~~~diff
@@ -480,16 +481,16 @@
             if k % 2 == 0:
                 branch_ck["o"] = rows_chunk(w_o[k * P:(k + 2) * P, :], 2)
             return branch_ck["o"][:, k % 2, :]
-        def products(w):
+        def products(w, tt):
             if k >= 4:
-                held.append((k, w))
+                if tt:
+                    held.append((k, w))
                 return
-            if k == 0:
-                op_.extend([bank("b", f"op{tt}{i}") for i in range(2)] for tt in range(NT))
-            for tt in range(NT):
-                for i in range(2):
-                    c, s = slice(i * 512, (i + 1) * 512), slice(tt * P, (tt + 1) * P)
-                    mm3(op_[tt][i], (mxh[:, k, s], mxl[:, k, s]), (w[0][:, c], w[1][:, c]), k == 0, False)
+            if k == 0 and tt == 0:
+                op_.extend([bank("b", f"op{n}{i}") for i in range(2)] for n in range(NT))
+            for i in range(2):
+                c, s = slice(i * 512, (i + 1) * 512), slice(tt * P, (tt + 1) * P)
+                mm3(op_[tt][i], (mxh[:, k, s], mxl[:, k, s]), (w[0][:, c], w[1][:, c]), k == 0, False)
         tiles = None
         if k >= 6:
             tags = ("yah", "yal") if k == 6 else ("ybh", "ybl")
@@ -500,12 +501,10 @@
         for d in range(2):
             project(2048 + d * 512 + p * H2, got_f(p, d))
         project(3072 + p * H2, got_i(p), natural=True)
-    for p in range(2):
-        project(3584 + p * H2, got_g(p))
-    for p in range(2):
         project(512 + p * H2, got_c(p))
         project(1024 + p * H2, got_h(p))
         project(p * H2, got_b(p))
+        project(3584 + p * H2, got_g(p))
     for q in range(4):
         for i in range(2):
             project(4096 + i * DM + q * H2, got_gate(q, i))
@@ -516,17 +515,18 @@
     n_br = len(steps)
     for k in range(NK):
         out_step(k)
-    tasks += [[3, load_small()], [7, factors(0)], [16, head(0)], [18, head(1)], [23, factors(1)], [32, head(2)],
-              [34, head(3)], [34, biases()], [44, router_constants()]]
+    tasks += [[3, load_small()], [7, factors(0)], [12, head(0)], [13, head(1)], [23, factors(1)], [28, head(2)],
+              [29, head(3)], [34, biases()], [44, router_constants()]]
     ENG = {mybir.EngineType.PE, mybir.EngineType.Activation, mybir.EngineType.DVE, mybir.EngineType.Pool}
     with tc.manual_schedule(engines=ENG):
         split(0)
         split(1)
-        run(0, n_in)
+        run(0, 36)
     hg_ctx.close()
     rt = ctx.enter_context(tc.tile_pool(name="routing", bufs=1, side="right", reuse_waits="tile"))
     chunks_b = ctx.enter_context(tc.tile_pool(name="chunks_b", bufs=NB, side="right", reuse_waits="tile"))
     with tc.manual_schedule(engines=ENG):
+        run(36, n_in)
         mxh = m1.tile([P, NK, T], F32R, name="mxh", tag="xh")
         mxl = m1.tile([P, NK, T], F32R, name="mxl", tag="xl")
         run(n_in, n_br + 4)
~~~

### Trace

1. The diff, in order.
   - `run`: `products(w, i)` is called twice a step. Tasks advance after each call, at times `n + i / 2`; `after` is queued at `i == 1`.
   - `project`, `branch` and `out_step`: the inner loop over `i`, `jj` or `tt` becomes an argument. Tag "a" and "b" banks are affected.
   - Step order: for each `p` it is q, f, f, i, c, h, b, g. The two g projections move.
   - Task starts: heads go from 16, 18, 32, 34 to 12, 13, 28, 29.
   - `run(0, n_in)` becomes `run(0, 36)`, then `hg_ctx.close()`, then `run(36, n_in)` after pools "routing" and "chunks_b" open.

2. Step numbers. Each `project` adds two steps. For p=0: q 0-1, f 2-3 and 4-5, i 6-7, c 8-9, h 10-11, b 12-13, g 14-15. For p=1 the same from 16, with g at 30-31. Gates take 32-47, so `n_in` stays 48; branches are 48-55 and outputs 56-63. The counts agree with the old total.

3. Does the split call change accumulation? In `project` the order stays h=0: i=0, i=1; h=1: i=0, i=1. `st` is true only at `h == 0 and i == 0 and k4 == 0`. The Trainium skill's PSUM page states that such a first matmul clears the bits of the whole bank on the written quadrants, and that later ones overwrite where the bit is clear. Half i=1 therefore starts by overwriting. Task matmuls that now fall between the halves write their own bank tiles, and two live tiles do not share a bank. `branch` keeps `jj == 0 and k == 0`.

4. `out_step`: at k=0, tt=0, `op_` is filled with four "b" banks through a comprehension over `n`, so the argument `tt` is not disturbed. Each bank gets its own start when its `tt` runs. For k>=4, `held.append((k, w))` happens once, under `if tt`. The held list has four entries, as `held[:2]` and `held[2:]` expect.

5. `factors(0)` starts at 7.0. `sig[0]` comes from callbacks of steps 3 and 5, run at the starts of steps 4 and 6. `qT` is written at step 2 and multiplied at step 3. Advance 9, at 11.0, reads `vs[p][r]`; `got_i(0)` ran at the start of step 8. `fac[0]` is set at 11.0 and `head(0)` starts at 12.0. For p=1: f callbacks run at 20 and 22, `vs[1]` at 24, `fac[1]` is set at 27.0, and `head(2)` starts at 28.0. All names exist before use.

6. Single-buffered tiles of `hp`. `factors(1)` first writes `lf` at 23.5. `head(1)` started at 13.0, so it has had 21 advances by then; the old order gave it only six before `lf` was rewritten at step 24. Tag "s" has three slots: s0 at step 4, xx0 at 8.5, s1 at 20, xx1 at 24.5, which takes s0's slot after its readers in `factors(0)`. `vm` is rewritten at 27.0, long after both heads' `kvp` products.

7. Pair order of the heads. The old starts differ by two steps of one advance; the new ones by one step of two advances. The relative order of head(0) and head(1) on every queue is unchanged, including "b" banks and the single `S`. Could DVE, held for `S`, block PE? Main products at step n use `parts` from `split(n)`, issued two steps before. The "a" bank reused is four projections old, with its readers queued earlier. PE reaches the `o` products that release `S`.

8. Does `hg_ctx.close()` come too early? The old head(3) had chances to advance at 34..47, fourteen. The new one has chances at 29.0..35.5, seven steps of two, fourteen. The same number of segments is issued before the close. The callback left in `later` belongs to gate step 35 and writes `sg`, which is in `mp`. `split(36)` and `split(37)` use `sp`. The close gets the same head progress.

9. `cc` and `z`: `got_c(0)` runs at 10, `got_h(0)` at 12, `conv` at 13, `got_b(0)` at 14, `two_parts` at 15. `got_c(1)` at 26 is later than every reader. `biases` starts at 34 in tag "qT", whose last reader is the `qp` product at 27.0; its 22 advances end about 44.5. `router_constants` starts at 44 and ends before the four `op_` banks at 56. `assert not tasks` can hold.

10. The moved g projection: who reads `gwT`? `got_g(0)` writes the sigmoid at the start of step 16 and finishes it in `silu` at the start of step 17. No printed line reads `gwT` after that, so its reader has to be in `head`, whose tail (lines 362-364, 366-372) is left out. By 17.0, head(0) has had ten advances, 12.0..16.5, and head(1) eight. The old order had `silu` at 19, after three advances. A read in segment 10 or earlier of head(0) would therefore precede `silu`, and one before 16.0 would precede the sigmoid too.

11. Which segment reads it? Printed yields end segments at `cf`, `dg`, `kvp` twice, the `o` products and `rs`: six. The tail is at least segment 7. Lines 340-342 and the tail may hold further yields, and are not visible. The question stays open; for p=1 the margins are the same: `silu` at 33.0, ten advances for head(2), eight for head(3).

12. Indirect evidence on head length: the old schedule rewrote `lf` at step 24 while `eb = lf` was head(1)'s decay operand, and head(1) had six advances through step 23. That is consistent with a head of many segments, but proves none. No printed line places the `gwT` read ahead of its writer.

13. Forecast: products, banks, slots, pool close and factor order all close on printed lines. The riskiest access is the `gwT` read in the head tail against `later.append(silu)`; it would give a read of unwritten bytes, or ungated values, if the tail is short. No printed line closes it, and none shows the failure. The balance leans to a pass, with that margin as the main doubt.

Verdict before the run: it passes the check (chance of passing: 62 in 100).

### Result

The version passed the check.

==

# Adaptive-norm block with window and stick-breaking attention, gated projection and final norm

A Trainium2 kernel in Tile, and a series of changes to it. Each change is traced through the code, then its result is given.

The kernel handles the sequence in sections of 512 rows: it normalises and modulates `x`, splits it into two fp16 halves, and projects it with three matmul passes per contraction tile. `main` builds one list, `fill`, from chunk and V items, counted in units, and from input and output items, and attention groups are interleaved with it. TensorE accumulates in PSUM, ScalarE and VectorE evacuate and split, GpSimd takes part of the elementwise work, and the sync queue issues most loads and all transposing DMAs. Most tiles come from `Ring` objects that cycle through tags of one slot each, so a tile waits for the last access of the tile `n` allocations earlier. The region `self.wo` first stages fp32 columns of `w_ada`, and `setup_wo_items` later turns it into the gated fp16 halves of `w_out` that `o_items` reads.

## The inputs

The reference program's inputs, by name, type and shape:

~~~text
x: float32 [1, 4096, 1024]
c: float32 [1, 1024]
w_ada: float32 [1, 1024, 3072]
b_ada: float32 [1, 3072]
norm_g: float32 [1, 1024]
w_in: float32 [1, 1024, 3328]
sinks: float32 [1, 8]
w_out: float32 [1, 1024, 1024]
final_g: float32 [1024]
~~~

*EXERCISE DIRECTIONS*:
Your answer should be the lines of the listing above between the line holding "1. The diff, in order." and the line holding "exist before use.", inclusive, restated word for word and alone.

*EXERCISE OUTPUT*:
1. The diff, in order.
   - `run`: `products(w, i)` is called twice a step. Tasks advance after each call, at times `n + i / 2`; `after` is queued at `i == 1`.
   - `project`, `branch` and `out_step`: the inner loop over `i`, `jj` or `tt` becomes an argument. Tag "a" and "b" banks are affected.
   - Step order: for each `p` it is q, f, f, i, c, h, b, g. The two g projections move.
   - Task starts: heads go from 16, 18, 32, 34 to 12, 13, 28, 29.
   - `run(0, n_in)` becomes `run(0, 36)`, then `hg_ctx.close()`, then `run(36, n_in)` after pools "routing" and "chunks_b" open.

2. Step numbers. Each `project` adds two steps. For p=0: q 0-1, f 2-3 and 4-5, i 6-7, c 8-9, h 10-11, b 12-13, g 14-15. For p=1 the same from 16, with g at 30-31. Gates take 32-47, so `n_in` stays 48; branches are 48-55 and outputs 56-63. The counts agree with the old total.

3. Does the split call change accumulation? In `project` the order stays h=0: i=0, i=1; h=1: i=0, i=1. `st` is true only at `h == 0 and i == 0 and k4 == 0`. The Trainium skill's PSUM page states that such a first matmul clears the bits of the whole bank on the written quadrants, and that later ones overwrite where the bit is clear. Half i=1 therefore starts by overwriting. Task matmuls that now fall between the halves write their own bank tiles, and two live tiles do not share a bank. `branch` keeps `jj == 0 and k == 0`.

4. `out_step`: at k=0, tt=0, `op_` is filled with four "b" banks through a comprehension over `n`, so the argument `tt` is not disturbed. Each bank gets its own start when its `tt` runs. For k>=4, `held.append((k, w))` happens once, under `if tt`. The held list has four entries, as `held[:2]` and `held[2:]` expect.

5. `factors(0)` starts at 7.0. `sig[0]` comes from callbacks of steps 3 and 5, run at the starts of steps 4 and 6. `qT` is written at step 2 and multiplied at step 3. Advance 9, at 11.0, reads `vs[p][r]`; `got_i(0)` ran at the start of step 8. `fac[0]` is set at 11.0 and `head(0)` starts at 12.0. For p=1: f callbacks run at 20 and 22, `vs[1]` at 24, `fac[1]` is set at 27.0, and `head(2)` starts at 28.0. All names exist before use.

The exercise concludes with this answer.